[Material for this exercise Boundary: Start]
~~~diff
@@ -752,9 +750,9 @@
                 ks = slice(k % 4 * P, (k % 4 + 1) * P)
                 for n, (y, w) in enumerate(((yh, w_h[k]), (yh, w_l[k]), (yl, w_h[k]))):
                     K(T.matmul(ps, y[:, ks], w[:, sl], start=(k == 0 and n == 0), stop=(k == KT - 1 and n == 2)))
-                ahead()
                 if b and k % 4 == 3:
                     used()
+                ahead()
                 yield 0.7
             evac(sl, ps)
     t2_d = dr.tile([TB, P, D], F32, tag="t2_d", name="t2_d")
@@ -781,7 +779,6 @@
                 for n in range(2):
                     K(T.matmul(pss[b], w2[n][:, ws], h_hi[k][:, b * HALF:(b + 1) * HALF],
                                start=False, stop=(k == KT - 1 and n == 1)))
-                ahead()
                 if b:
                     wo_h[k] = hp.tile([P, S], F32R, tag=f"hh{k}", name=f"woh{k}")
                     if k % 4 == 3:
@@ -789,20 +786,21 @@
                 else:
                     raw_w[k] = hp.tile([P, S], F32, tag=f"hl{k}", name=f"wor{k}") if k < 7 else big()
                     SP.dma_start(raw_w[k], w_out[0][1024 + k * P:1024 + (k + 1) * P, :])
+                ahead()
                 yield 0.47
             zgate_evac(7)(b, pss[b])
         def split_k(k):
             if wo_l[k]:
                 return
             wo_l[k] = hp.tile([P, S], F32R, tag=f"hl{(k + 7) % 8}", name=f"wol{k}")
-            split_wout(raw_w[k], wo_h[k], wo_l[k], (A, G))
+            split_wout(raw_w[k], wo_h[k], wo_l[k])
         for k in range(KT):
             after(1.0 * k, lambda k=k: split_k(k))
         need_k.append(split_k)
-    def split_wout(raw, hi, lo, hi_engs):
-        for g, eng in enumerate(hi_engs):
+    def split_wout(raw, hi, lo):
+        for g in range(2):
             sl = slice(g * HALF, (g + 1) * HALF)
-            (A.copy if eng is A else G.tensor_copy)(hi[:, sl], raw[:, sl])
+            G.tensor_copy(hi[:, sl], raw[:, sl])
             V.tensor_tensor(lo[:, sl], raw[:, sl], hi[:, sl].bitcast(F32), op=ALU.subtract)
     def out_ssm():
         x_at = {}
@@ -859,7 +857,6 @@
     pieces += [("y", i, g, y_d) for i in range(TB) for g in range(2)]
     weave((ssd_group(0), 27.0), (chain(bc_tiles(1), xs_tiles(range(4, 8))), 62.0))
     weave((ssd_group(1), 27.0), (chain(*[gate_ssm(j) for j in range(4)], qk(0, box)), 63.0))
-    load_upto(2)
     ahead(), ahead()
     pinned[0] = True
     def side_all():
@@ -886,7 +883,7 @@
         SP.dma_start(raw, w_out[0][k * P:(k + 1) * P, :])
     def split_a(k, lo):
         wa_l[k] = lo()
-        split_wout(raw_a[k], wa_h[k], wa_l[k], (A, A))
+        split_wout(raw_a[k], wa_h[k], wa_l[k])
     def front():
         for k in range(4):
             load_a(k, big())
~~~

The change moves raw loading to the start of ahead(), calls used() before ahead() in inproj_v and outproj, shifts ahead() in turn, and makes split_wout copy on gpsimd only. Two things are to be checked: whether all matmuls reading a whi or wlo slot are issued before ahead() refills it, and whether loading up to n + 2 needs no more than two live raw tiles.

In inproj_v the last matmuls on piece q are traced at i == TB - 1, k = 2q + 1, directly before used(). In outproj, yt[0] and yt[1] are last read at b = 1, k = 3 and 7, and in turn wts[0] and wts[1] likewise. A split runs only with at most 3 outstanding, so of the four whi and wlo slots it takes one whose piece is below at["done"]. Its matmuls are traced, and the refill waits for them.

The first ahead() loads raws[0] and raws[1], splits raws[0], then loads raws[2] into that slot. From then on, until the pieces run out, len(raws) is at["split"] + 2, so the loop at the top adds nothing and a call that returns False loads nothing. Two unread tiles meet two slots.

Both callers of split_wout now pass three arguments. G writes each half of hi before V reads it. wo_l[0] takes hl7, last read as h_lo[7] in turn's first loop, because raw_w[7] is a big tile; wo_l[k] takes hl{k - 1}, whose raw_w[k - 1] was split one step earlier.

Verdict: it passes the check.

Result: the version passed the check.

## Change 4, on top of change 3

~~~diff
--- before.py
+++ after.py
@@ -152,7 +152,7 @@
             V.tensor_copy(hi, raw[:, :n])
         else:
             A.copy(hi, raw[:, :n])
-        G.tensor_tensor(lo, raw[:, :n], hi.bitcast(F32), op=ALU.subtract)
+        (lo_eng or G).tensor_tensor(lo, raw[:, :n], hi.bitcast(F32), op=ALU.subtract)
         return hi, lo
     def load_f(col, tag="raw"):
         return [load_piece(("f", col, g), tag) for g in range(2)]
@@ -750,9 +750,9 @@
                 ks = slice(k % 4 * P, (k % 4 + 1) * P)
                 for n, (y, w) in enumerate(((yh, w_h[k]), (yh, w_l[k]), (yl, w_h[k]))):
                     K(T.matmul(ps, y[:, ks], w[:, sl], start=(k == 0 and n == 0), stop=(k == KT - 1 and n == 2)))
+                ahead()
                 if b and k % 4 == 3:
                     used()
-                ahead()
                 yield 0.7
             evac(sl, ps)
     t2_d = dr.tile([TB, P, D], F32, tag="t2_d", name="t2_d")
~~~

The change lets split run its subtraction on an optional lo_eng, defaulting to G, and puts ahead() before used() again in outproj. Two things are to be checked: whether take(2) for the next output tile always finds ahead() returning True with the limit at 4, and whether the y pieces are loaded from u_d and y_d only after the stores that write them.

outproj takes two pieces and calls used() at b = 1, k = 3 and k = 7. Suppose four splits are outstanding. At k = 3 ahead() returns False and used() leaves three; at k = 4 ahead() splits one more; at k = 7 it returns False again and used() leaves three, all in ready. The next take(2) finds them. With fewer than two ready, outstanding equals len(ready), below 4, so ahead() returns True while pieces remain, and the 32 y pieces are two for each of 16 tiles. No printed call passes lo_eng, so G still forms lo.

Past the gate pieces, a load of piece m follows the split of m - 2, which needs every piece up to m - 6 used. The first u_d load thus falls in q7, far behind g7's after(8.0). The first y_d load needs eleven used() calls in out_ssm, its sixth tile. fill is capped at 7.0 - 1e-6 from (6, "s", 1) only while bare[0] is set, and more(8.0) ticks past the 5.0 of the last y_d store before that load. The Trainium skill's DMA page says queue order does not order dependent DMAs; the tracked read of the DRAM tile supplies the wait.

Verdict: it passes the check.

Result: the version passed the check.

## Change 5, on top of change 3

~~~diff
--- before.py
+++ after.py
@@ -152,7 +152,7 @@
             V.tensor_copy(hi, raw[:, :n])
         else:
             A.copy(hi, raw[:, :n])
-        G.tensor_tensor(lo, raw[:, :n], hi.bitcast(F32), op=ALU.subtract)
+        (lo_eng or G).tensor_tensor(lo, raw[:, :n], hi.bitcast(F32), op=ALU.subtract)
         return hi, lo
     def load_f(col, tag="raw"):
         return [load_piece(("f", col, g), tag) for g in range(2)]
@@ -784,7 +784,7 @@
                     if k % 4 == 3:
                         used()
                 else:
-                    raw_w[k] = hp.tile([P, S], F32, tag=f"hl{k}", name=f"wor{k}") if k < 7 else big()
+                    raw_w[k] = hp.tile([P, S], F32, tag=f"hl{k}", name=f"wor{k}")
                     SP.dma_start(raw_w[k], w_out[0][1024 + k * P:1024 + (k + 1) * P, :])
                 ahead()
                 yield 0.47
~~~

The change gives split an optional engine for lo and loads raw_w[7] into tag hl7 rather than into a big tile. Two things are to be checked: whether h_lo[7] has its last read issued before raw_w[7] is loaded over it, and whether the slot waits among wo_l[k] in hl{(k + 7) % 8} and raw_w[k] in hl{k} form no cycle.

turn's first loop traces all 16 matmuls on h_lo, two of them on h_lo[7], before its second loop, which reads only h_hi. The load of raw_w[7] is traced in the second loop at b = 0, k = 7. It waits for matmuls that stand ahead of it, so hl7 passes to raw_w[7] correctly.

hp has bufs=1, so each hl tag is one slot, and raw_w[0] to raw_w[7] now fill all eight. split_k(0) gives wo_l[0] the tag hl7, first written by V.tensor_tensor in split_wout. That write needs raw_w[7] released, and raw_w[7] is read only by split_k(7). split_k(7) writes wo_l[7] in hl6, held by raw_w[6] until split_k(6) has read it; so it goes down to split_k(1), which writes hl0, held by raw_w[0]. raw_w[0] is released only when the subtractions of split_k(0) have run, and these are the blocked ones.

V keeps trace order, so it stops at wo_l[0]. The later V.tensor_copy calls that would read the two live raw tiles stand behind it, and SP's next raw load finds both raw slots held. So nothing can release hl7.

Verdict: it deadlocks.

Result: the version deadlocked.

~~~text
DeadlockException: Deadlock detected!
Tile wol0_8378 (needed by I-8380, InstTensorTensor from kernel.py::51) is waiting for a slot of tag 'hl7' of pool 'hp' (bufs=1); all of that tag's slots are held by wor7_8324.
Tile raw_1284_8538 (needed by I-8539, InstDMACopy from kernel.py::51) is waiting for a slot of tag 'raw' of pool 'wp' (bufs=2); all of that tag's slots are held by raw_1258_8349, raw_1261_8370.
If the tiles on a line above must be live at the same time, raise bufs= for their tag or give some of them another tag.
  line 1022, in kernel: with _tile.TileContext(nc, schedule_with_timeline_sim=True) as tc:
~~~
[Material for this exercise Boundary: End]
What is being asked
Among the entries above, identify all lines with "whose" and copy them.

Result of this exercise
In inproj_v the last matmuls on piece q are traced at i == TB - 1, k = 2q + 1, directly before used(). In outproj, yt[0] and yt[1] are last read at b = 1, k = 3 and 7, and in turn wts[0] and wts[1] likewise. A split runs only with at most 3 outstanding, so of the four whi and wlo slots it takes one whose piece is below at["done"]. Its matmuls are traced, and the refill waits for them.
Both callers of split_wout now pass three arguments. G writes each half of hi before V reads it. wo_l[0] takes hl7, last read as h_lo[7] in turn's first loop, because raw_w[7] is a big tile; wo_l[k] takes hl{k - 1}, whose raw_w[k - 1] was split one step earlier.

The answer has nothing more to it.